*** Opening Data supplied ***

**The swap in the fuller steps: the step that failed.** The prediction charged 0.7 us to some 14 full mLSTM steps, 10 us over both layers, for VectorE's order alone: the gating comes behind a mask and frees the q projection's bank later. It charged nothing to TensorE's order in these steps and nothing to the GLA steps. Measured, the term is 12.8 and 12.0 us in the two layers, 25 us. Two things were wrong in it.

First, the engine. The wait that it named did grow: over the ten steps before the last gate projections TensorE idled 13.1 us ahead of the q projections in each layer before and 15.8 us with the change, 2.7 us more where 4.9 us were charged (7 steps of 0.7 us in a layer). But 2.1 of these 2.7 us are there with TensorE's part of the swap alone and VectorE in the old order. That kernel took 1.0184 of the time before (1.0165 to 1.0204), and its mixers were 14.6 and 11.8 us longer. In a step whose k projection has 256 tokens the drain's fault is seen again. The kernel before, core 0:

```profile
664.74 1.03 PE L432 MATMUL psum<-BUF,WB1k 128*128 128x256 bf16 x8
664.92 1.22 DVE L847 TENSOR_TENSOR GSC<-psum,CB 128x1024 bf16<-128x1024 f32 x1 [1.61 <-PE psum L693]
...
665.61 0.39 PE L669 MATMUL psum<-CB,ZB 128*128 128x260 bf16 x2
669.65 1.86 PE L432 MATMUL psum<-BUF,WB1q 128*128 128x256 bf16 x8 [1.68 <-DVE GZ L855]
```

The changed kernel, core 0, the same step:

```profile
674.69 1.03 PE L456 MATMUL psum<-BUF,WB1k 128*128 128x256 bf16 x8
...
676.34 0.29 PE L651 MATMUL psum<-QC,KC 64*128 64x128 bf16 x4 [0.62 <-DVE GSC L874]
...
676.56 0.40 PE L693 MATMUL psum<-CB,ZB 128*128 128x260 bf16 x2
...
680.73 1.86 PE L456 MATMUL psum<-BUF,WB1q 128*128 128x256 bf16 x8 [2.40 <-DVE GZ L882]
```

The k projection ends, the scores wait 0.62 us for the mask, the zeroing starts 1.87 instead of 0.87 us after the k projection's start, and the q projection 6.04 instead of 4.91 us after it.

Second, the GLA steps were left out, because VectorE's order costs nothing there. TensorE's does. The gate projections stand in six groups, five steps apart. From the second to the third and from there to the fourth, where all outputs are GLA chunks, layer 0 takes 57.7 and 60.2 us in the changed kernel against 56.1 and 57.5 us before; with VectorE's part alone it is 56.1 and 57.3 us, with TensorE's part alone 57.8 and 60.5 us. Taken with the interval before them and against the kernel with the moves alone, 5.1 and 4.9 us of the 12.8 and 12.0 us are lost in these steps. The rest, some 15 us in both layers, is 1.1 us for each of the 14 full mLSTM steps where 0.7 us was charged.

*** Closing Data supplied ***

→ What you will do:
Retype the entries word for word.

→ Output below:
**The swap in the fuller steps: the step that failed.** The prediction charged 0.7 us to some 14 full mLSTM steps, 10 us over both layers, for VectorE's order alone: the gating comes behind a mask and frees the q projection's bank later. It charged nothing to TensorE's order in these steps and nothing to the GLA steps. Measured, the term is 12.8 and 12.0 us in the two layers, 25 us. Two things were wrong in it.

First, the engine. The wait that it named did grow: over the ten steps before the last gate projections TensorE idled 13.1 us ahead of the q projections in each layer before and 15.8 us with the change, 2.7 us more where 4.9 us were charged (7 steps of 0.7 us in a layer). But 2.1 of these 2.7 us are there with TensorE's part of the swap alone and VectorE in the old order. That kernel took 1.0184 of the time before (1.0165 to 1.0204), and its mixers were 14.6 and 11.8 us longer. In a step whose k projection has 256 tokens the drain's fault is seen again. The kernel before, core 0:

```profile
664.74 1.03 PE L432 MATMUL psum<-BUF,WB1k 128*128 128x256 bf16 x8
664.92 1.22 DVE L847 TENSOR_TENSOR GSC<-psum,CB 128x1024 bf16<-128x1024 f32 x1 [1.61 <-PE psum L693]
...
665.61 0.39 PE L669 MATMUL psum<-CB,ZB 128*128 128x260 bf16 x2
669.65 1.86 PE L432 MATMUL psum<-BUF,WB1q 128*128 128x256 bf16 x8 [1.68 <-DVE GZ L855]
```

The changed kernel, core 0, the same step:

```profile
674.69 1.03 PE L456 MATMUL psum<-BUF,WB1k 128*128 128x256 bf16 x8
...
676.34 0.29 PE L651 MATMUL psum<-QC,KC 64*128 64x128 bf16 x4 [0.62 <-DVE GSC L874]
...
676.56 0.40 PE L693 MATMUL psum<-CB,ZB 128*128 128x260 bf16 x2
...
680.73 1.86 PE L456 MATMUL psum<-BUF,WB1q 128*128 128x256 bf16 x8 [2.40 <-DVE GZ L882]
```

The k projection ends, the scores wait 0.62 us for the mask, the zeroing starts 1.87 instead of 0.87 us after the k projection's start, and the q projection 6.04 instead of 4.91 us after it.

Second, the GLA steps were left out, because VectorE's order costs nothing there. TensorE's does. The gate projections stand in six groups, five steps apart. From the second to the third and from there to the fourth, where all outputs are GLA chunks, layer 0 takes 57.7 and 60.2 us in the changed kernel against 56.1 and 57.5 us before; with VectorE's part alone it is 56.1 and 57.3 us, with TensorE's part alone 57.8 and 60.5 us. Taken with the interval before them and against the kernel with the moves alone, 5.1 and 4.9 us of the 12.8 and 12.0 us are lost in these steps. The rest, some 15 us in both layers, is 1.1 us for each of the 14 full mLSTM steps where 0.7 us was charged.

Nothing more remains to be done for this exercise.